Stored items from a collection:
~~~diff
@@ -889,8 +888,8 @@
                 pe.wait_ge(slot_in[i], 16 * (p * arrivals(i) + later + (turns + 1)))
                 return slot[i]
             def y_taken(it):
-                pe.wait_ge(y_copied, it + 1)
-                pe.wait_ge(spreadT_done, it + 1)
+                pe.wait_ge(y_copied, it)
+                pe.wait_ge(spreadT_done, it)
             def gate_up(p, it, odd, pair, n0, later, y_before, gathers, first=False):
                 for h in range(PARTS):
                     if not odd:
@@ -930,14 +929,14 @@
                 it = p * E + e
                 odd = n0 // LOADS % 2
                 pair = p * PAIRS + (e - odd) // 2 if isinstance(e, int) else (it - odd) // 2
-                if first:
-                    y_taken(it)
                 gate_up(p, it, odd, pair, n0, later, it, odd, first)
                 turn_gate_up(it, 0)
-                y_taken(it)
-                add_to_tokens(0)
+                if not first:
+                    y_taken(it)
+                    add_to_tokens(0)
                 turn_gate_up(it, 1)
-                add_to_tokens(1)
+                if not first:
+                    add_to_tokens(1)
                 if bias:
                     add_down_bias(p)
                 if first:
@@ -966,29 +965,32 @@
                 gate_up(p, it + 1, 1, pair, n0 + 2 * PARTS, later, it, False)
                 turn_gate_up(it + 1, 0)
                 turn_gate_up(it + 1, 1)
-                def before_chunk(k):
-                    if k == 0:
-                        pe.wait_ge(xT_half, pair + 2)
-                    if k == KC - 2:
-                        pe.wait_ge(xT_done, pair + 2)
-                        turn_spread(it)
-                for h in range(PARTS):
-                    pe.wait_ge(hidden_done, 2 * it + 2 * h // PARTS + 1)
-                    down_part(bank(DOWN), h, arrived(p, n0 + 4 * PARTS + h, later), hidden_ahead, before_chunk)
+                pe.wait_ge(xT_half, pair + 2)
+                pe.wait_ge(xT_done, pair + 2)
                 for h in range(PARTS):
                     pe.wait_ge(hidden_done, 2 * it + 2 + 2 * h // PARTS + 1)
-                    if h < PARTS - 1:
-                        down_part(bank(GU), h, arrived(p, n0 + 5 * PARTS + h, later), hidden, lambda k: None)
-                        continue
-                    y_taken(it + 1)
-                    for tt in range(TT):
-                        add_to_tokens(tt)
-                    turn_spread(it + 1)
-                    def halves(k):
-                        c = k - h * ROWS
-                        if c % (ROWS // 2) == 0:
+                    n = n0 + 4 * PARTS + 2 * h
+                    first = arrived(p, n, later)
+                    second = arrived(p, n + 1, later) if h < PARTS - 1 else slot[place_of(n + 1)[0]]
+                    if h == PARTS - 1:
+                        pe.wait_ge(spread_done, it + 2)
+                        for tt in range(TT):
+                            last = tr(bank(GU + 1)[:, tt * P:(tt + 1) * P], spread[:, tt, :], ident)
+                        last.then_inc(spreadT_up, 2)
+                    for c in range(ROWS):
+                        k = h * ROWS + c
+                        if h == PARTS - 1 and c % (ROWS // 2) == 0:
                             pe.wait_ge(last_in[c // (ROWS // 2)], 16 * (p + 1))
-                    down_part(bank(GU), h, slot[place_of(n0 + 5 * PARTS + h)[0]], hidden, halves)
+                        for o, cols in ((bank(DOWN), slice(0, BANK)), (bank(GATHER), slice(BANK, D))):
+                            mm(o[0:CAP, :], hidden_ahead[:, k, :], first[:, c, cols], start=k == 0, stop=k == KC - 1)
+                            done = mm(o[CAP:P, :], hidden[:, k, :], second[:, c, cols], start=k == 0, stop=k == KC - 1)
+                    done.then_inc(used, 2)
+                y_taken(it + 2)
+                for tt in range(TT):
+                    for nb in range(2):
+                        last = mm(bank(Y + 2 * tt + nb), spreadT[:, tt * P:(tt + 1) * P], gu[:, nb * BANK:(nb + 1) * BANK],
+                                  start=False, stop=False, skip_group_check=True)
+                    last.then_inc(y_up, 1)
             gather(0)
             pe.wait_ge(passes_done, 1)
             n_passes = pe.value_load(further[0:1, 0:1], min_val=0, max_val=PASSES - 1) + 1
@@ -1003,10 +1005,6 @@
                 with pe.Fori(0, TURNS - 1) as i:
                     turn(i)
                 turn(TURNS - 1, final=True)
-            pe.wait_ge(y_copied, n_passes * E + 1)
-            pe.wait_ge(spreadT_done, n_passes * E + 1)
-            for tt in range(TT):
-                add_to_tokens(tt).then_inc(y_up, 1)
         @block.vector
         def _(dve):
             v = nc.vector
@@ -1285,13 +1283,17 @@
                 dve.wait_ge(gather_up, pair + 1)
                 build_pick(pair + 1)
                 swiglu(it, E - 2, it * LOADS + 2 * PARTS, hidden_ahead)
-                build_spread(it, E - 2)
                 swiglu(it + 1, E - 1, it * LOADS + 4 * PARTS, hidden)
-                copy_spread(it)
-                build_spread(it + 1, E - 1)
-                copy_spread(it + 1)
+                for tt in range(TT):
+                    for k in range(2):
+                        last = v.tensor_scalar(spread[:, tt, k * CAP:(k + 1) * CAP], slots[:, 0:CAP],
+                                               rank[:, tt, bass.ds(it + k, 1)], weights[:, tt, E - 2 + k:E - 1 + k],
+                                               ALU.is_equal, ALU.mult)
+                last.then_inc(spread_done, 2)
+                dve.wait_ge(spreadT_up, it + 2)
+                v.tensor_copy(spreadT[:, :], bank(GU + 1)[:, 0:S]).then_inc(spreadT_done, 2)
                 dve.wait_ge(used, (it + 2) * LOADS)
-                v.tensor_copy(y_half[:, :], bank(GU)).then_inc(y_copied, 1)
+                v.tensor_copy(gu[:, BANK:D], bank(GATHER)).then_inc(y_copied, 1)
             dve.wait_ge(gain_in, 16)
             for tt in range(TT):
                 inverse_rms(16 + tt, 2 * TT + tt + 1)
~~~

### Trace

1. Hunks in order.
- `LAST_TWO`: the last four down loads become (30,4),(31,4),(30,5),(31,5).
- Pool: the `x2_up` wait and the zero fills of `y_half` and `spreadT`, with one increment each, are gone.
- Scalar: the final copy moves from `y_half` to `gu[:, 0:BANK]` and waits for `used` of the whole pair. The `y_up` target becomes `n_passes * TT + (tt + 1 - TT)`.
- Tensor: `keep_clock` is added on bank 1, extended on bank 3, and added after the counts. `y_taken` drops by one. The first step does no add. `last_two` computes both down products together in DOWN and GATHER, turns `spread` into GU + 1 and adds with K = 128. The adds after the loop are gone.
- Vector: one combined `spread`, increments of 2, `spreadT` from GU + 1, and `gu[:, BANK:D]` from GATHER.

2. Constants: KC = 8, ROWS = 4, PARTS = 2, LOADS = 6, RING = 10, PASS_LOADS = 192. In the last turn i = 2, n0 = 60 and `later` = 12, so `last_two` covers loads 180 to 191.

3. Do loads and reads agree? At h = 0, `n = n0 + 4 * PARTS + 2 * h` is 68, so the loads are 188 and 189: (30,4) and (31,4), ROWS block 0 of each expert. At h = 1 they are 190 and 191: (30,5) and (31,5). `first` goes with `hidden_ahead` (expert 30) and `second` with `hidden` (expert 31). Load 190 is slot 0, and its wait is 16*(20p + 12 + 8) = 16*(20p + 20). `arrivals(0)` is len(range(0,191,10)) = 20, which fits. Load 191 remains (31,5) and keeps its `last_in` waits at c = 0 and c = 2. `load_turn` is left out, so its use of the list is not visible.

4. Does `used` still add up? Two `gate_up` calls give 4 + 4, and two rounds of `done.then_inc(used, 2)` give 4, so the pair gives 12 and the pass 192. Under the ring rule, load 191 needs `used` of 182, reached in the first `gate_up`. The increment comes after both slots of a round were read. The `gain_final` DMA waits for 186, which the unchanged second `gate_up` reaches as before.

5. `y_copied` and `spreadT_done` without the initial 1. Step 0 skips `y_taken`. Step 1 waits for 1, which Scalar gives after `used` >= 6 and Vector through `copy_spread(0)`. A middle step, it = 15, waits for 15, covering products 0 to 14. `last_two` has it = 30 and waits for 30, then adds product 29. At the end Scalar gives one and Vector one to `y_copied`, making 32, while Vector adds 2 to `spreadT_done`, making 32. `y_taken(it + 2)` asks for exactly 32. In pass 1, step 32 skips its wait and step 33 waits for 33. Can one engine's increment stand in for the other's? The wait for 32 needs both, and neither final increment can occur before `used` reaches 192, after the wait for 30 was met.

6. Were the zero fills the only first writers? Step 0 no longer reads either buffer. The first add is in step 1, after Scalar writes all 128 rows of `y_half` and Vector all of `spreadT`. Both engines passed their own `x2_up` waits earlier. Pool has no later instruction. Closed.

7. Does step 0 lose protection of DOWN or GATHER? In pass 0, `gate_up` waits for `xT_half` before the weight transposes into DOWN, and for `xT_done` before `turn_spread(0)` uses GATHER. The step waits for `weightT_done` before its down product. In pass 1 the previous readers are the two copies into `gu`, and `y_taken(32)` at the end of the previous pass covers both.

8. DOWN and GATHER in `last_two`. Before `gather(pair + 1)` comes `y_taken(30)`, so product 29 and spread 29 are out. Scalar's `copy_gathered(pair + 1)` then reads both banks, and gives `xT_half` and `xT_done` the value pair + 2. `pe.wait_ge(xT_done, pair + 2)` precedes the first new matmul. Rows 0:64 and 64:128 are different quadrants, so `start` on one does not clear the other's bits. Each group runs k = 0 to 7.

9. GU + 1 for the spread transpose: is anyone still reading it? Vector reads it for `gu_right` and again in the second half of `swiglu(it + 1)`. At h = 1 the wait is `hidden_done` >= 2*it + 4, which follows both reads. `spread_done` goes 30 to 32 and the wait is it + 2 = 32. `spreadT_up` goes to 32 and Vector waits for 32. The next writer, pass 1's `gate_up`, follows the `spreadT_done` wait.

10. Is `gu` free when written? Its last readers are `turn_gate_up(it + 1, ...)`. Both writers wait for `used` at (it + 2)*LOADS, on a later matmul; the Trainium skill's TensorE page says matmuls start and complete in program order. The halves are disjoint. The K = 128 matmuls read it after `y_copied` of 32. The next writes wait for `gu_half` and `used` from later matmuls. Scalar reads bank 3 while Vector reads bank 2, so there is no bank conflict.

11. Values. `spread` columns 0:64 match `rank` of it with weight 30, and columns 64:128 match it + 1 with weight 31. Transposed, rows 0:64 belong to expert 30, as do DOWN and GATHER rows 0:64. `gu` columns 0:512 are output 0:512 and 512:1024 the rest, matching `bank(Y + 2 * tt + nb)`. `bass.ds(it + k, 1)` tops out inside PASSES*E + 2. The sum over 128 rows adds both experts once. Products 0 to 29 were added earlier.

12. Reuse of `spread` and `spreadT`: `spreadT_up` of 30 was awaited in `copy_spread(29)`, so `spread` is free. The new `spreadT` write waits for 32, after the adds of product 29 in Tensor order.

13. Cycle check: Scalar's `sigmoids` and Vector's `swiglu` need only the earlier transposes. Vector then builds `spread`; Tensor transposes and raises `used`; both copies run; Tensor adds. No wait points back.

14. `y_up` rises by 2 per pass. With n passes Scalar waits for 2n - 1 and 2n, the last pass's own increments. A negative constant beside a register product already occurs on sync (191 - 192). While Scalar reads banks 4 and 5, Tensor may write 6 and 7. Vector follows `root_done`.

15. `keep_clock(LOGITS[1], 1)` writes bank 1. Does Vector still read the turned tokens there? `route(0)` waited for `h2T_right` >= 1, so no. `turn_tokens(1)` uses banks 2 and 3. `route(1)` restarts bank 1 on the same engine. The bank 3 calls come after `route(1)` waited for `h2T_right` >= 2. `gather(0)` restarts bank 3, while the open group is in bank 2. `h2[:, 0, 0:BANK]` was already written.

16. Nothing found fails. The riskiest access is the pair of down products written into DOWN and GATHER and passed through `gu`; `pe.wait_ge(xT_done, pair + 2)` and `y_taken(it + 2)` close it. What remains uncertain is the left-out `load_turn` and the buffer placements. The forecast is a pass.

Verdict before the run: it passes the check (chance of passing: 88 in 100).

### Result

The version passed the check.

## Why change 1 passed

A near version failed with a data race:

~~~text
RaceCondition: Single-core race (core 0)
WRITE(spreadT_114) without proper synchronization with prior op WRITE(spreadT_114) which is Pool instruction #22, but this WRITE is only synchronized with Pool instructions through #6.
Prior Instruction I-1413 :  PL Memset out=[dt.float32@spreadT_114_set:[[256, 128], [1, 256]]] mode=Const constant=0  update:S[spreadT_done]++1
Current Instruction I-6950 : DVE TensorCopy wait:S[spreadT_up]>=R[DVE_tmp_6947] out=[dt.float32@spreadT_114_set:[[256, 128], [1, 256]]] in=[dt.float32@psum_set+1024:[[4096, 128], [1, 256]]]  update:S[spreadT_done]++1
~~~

> PROBLEM REQUIREMENTS
Identify the lines of the data that contain the word "follows". Copy each of them.

> TASK ANSWER
9. GU + 1 for the spread transpose: is anyone still reading it? Vector reads it for `gu_right` and again in the second half of `swiglu(it + 1)`. At h = 1 the wait is `hidden_done` >= 2*it + 4, which follows both reads. `spread_done` goes 30 to 32 and the wait is it + 2 = 32. `spreadT_up` goes to 32 and Vector waits for 32. The next writer, pass 1's `gate_up`, follows the `spreadT_done` wait.
14. `y_up` rises by 2 per pass. With n passes Scalar waits for 2n - 1 and 2n, the last pass's own increments. A negative constant beside a register product already occurs on sync (191 - 192). While Scalar reads banks 4 and 5, Tensor may write 6 and 7. Vector follows `root_done`.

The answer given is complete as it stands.